Entries taken from a collection
•••

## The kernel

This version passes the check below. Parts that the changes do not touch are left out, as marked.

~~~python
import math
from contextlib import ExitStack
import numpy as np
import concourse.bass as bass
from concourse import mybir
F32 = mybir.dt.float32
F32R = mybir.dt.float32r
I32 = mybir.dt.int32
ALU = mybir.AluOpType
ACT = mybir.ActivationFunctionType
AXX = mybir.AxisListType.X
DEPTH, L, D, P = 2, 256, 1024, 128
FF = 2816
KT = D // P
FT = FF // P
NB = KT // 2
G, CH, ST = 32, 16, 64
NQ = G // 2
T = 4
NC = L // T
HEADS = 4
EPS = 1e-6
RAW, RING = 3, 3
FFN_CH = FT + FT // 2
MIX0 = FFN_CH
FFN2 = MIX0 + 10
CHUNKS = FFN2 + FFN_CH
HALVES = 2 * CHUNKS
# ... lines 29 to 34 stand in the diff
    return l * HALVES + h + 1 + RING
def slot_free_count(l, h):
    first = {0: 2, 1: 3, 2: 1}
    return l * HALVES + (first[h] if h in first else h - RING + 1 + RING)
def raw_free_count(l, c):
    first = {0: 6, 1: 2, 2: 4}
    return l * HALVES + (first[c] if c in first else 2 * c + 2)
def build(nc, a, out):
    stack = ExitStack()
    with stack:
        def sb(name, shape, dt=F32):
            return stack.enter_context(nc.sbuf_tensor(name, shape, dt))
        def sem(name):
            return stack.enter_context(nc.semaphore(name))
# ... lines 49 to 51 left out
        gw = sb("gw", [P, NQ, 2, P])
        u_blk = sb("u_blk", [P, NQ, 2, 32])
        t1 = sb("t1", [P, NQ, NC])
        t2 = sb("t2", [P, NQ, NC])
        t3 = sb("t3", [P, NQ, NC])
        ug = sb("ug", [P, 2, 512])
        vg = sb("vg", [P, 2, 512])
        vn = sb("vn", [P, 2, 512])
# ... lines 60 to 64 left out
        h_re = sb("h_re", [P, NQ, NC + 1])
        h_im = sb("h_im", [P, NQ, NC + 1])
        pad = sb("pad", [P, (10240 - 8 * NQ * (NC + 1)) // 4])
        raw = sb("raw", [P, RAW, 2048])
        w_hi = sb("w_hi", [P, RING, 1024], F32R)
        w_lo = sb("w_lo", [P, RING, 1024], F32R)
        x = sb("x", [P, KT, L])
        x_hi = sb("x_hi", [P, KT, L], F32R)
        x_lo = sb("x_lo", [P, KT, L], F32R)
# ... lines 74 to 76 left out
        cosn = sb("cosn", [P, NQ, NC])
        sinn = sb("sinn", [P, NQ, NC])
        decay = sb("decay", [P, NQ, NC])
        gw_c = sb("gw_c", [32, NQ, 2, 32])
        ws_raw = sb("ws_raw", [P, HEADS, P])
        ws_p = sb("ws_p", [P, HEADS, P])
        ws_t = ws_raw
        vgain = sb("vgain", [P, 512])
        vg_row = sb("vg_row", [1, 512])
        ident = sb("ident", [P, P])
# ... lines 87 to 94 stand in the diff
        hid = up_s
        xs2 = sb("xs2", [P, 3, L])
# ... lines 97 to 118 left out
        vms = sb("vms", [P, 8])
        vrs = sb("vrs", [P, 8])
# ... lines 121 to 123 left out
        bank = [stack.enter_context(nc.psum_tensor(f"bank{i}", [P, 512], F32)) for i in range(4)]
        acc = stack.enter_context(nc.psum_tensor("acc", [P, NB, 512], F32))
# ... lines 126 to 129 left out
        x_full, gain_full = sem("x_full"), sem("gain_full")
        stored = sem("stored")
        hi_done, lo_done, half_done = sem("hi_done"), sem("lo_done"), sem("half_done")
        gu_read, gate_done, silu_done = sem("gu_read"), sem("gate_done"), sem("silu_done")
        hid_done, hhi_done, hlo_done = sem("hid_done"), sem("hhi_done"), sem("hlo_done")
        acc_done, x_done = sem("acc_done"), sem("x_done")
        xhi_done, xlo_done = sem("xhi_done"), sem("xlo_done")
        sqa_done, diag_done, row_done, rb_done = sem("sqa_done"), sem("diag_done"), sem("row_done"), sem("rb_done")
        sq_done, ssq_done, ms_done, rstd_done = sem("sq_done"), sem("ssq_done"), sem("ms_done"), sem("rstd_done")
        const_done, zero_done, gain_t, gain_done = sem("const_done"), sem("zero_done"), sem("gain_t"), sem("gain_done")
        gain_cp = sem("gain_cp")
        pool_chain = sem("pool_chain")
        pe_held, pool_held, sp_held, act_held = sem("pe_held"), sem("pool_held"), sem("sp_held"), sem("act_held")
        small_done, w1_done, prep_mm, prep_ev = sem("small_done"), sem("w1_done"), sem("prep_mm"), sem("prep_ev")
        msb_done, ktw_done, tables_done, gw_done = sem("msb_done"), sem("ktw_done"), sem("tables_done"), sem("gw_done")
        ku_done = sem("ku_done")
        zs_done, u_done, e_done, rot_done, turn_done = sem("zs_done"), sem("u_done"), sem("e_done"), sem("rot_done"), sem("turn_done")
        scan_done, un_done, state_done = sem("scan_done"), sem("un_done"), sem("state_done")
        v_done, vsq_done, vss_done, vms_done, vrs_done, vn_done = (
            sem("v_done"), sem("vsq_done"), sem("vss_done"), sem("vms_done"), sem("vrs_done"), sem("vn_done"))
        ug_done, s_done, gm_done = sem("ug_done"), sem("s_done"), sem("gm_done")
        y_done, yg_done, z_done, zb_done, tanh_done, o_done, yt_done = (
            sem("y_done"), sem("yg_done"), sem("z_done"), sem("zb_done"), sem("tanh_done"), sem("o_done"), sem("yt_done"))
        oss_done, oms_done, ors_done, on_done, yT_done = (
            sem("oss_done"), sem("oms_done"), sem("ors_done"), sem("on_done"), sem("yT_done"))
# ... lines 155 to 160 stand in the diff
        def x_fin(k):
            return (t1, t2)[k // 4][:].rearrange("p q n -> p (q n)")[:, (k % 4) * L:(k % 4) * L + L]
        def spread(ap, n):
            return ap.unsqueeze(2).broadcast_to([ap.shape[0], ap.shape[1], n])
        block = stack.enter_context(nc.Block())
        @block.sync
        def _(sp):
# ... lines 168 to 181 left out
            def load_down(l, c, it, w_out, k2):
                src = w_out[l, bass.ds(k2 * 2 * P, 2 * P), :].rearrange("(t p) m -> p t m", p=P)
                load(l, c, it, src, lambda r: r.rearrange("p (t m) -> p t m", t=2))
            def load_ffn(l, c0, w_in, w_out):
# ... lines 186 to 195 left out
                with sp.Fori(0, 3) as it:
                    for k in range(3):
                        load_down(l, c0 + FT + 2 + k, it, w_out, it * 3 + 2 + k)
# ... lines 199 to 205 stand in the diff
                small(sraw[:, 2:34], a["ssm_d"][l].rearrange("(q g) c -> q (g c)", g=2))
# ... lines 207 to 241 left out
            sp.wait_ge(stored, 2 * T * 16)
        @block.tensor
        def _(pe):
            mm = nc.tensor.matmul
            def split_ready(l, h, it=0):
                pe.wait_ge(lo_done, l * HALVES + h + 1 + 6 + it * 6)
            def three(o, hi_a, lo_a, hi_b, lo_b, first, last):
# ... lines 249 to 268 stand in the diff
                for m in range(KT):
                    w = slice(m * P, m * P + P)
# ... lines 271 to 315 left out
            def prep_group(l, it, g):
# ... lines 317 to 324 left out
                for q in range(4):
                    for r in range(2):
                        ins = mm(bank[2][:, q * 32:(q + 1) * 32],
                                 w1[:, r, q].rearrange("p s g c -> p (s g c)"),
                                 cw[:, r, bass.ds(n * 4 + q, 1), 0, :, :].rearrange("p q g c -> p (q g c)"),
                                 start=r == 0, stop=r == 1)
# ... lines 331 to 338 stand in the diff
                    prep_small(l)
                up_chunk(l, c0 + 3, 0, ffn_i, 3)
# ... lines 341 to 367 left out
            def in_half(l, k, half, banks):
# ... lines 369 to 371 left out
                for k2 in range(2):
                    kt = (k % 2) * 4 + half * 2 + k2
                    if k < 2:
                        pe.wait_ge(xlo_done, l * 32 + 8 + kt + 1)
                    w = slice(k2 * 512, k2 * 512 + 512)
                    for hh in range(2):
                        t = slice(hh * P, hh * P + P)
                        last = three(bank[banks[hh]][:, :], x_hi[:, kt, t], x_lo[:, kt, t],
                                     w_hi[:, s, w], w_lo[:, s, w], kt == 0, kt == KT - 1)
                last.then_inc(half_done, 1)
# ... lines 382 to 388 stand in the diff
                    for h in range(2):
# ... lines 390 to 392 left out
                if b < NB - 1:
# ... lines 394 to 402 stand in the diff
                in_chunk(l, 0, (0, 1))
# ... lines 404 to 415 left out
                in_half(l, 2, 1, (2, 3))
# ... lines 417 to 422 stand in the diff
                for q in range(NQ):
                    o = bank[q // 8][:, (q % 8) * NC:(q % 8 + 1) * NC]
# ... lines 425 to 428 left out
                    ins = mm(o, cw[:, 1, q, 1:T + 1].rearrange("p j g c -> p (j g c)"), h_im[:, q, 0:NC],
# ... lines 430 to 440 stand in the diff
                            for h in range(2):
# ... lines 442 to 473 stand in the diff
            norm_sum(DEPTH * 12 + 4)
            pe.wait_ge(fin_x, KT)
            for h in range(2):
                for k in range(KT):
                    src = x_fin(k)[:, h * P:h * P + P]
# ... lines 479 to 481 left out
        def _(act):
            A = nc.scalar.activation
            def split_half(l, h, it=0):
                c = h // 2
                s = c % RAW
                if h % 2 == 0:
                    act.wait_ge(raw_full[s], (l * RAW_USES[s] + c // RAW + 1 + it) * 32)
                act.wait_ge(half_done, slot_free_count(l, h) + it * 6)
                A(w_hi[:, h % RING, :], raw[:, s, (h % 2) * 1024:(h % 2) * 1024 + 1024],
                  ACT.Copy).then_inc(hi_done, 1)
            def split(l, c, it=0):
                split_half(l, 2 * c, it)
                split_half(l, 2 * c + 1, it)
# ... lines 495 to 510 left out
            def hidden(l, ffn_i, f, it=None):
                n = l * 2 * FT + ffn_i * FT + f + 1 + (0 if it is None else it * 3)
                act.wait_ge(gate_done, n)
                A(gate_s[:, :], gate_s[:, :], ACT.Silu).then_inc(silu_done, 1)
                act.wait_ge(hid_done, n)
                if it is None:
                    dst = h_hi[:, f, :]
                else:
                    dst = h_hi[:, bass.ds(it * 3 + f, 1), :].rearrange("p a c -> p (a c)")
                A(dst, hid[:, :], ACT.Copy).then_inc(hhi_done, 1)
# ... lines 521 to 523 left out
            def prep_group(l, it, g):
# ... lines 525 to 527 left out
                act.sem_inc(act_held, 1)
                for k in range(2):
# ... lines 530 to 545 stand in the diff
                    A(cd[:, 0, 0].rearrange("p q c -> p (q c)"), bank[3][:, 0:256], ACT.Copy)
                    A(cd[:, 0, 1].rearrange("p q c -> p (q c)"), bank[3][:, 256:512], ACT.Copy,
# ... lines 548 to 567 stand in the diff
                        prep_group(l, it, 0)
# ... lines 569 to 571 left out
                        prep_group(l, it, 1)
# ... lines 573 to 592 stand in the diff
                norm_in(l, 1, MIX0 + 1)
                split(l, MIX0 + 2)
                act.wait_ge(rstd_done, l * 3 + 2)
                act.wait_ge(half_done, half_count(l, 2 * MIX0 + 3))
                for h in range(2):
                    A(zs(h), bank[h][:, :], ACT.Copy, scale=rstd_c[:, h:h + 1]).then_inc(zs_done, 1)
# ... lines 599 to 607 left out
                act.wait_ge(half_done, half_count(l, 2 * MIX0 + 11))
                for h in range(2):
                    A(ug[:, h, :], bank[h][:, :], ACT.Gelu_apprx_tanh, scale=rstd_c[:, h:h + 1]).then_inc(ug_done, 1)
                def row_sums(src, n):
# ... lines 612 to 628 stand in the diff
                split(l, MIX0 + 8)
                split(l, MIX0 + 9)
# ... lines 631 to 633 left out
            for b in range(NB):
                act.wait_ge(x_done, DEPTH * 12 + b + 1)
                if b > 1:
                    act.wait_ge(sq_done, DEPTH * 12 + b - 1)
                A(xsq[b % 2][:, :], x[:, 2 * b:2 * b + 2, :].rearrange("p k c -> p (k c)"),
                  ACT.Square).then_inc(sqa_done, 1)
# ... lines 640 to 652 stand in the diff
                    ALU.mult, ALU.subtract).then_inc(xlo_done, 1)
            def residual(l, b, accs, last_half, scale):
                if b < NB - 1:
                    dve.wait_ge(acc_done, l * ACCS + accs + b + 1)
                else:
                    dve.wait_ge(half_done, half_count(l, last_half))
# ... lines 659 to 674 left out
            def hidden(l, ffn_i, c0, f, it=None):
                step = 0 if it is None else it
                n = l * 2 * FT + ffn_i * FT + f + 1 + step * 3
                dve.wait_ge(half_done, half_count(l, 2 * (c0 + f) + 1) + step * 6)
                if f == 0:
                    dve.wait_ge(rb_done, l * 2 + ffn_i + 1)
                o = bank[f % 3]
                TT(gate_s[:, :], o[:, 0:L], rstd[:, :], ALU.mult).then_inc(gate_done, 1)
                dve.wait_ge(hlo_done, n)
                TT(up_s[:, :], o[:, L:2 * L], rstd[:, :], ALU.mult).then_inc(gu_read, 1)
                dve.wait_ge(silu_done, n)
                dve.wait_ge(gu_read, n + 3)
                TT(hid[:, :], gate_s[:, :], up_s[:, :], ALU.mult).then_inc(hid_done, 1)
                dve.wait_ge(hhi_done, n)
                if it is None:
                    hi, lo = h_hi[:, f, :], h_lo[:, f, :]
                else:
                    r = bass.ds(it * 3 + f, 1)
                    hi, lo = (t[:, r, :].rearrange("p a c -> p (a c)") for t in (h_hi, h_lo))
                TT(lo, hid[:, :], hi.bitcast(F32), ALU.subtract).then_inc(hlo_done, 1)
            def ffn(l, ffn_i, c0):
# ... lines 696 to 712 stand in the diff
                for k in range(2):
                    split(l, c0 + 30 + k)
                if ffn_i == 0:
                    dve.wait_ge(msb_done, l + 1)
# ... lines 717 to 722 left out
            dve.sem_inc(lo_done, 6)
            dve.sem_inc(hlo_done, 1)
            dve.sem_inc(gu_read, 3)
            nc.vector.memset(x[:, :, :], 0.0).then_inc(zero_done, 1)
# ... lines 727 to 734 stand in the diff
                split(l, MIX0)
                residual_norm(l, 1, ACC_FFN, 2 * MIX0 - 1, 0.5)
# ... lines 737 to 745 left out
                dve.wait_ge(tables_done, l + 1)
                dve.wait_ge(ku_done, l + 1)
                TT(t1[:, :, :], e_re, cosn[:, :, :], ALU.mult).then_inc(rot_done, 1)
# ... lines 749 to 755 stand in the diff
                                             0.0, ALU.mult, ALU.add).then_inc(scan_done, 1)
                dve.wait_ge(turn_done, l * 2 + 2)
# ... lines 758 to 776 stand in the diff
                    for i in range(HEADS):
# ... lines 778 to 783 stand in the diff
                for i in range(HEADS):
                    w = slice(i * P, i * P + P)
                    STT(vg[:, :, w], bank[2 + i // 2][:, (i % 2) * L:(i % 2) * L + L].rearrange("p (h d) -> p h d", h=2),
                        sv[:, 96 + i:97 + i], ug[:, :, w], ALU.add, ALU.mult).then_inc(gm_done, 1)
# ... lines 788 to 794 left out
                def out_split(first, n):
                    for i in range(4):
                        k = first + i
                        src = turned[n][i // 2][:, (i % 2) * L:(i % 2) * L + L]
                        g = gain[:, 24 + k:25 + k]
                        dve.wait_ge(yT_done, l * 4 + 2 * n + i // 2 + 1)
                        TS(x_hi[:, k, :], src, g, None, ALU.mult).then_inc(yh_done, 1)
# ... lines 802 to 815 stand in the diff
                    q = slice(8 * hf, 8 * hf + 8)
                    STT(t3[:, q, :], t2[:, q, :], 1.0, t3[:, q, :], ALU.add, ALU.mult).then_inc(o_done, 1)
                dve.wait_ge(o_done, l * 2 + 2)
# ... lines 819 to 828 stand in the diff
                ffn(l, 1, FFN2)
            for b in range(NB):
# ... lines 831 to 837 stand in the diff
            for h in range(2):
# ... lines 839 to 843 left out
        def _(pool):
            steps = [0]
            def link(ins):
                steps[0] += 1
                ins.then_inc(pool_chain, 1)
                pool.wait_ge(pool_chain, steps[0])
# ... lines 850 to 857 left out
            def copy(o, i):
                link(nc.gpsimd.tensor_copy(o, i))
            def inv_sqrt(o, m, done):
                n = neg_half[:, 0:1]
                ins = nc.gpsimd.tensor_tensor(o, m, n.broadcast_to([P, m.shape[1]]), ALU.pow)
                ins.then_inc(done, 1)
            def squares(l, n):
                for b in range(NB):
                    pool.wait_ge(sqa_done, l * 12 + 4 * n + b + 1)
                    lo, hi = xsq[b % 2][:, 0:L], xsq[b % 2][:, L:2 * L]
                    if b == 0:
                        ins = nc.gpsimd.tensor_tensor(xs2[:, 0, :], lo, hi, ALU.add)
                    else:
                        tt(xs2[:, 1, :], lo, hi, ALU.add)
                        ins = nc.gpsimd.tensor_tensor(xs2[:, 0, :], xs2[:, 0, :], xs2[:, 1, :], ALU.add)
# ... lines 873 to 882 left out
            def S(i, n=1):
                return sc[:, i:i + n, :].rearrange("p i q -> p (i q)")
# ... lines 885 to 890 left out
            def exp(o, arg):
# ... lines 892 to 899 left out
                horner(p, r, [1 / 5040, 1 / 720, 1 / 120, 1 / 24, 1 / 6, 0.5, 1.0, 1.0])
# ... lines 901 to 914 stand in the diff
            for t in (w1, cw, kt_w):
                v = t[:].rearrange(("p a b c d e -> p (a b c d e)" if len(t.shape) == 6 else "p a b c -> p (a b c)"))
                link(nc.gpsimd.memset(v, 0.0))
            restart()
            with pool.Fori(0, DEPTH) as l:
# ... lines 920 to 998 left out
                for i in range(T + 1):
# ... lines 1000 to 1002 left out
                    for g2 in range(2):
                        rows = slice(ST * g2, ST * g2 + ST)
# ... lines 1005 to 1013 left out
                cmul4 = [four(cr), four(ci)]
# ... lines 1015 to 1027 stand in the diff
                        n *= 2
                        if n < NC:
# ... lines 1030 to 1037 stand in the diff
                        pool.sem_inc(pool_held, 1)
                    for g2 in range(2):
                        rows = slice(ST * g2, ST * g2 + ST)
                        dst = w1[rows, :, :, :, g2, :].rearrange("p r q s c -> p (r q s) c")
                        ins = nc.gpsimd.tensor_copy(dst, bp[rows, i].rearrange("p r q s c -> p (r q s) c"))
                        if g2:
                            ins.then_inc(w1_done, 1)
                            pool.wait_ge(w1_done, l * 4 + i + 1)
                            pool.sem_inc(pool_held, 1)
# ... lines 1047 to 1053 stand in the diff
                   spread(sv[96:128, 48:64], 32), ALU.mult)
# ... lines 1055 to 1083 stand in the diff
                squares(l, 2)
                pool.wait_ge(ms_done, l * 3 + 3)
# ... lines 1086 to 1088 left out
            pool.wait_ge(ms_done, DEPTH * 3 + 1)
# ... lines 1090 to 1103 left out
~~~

•••

#### Directions
Reprint exactly the lines above that start at the one with "A(xsq[b % 2][:, :], x[:, 2" and end at the one with "# ... lines 717 to 722 left out", keeping both and adding none.

#### Answer space
                A(xsq[b % 2][:, :], x[:, 2 * b:2 * b + 2, :].rearrange("p k c -> p (k c)"),
                  ACT.Square).then_inc(sqa_done, 1)
# ... lines 640 to 652 stand in the diff
                    ALU.mult, ALU.subtract).then_inc(xlo_done, 1)
            def residual(l, b, accs, last_half, scale):
                if b < NB - 1:
                    dve.wait_ge(acc_done, l * ACCS + accs + b + 1)
                else:
                    dve.wait_ge(half_done, half_count(l, last_half))
# ... lines 659 to 674 left out
            def hidden(l, ffn_i, c0, f, it=None):
                step = 0 if it is None else it
                n = l * 2 * FT + ffn_i * FT + f + 1 + step * 3
                dve.wait_ge(half_done, half_count(l, 2 * (c0 + f) + 1) + step * 6)
                if f == 0:
                    dve.wait_ge(rb_done, l * 2 + ffn_i + 1)
                o = bank[f % 3]
                TT(gate_s[:, :], o[:, 0:L], rstd[:, :], ALU.mult).then_inc(gate_done, 1)
                dve.wait_ge(hlo_done, n)
                TT(up_s[:, :], o[:, L:2 * L], rstd[:, :], ALU.mult).then_inc(gu_read, 1)
                dve.wait_ge(silu_done, n)
                dve.wait_ge(gu_read, n + 3)
                TT(hid[:, :], gate_s[:, :], up_s[:, :], ALU.mult).then_inc(hid_done, 1)
                dve.wait_ge(hhi_done, n)
                if it is None:
                    hi, lo = h_hi[:, f, :], h_lo[:, f, :]
                else:
                    r = bass.ds(it * 3 + f, 1)
                    hi, lo = (t[:, r, :].rearrange("p a c -> p (a c)") for t in (h_hi, h_lo))
                TT(lo, hid[:, :], hi.bitcast(F32), ALU.subtract).then_inc(hlo_done, 1)
            def ffn(l, ffn_i, c0):
# ... lines 696 to 712 stand in the diff
                for k in range(2):
                    split(l, c0 + 30 + k)
                if ffn_i == 0:
                    dve.wait_ge(msb_done, l + 1)
# ... lines 717 to 722 left out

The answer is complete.